[Stored data entries]
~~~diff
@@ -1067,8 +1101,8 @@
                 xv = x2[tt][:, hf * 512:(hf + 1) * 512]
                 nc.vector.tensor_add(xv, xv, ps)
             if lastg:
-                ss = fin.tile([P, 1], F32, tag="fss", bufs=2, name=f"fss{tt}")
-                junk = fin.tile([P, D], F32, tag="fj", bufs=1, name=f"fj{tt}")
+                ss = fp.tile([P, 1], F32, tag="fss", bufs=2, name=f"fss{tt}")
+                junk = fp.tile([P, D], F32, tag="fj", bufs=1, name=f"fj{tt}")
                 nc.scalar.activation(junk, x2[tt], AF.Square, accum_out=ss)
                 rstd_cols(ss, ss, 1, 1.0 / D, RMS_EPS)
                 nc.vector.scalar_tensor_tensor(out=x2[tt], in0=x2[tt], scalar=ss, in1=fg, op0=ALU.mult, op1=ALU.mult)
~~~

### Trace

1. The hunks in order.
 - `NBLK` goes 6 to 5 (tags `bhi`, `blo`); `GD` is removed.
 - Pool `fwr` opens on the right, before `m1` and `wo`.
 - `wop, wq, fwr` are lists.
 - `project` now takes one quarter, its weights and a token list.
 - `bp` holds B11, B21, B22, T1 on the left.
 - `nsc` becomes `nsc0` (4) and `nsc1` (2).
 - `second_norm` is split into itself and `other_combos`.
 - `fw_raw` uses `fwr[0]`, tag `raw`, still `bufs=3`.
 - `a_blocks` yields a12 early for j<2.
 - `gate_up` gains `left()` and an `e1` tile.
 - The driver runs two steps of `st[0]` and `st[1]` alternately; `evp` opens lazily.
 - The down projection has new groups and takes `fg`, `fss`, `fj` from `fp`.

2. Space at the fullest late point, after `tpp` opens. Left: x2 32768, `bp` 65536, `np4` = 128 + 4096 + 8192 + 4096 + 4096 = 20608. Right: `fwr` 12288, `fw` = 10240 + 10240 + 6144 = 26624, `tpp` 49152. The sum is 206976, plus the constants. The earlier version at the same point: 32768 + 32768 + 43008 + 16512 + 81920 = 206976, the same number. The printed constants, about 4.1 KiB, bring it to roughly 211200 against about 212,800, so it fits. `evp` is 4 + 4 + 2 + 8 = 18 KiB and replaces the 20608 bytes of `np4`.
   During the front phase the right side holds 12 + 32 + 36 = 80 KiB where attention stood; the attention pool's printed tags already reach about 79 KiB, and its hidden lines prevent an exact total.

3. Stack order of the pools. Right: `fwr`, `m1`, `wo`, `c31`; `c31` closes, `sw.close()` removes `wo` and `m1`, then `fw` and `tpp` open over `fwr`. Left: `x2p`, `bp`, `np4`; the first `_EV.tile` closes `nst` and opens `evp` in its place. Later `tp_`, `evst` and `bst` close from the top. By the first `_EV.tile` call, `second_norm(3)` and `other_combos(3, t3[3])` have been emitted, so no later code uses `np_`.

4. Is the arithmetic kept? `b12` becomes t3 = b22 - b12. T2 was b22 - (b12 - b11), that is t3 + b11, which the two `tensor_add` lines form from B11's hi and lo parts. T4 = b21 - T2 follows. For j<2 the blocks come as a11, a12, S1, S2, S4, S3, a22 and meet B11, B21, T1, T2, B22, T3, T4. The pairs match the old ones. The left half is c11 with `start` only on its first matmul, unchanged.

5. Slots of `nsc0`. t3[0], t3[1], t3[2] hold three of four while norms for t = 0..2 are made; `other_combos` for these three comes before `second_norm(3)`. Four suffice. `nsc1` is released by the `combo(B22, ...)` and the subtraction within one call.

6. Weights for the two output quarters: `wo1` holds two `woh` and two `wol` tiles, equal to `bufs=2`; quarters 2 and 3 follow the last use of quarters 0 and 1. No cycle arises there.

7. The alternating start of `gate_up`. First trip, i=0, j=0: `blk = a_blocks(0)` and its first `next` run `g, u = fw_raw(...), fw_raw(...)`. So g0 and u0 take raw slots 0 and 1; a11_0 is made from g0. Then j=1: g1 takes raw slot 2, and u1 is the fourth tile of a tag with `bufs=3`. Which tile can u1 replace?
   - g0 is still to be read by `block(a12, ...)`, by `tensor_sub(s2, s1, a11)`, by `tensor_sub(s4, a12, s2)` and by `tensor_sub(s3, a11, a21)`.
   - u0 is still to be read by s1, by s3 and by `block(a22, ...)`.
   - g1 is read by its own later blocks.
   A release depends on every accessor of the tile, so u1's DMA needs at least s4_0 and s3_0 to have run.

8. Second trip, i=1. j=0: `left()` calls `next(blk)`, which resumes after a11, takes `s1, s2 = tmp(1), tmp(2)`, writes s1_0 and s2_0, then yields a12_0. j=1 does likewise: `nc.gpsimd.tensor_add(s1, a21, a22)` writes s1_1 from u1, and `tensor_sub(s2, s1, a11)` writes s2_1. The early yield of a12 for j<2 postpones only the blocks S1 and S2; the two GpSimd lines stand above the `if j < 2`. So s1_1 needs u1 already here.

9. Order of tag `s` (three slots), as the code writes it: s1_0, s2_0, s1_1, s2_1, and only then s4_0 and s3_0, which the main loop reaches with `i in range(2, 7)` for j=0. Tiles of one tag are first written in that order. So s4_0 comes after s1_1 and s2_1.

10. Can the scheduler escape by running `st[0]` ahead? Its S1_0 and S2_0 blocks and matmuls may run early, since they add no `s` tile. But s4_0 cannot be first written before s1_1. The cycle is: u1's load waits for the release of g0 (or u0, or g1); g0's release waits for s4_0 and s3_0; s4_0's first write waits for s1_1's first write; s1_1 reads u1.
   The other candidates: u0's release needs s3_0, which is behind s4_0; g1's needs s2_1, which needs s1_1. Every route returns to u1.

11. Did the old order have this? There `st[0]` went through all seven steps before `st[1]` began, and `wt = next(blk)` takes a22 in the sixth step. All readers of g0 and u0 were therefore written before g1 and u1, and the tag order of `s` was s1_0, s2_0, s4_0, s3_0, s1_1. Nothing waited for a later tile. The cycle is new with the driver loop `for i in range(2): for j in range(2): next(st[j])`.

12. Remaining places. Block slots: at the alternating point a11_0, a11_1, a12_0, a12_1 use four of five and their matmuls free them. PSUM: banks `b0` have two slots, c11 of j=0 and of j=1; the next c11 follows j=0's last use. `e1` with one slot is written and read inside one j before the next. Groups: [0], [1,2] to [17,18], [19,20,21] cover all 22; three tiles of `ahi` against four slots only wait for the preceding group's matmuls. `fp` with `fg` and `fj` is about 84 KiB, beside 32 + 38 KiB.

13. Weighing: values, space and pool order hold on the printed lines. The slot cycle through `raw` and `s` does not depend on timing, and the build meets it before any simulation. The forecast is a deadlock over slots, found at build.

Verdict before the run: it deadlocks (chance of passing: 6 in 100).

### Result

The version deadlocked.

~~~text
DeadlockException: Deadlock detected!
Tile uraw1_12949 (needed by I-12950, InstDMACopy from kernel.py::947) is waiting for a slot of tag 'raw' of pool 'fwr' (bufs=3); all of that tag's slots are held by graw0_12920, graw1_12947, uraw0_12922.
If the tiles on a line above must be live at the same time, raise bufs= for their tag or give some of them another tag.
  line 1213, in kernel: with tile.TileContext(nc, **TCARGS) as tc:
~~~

**Exercise objective:** What is needed is the number of lines in these entries that include the word "printed"; please give it alone.

**Written response:** 3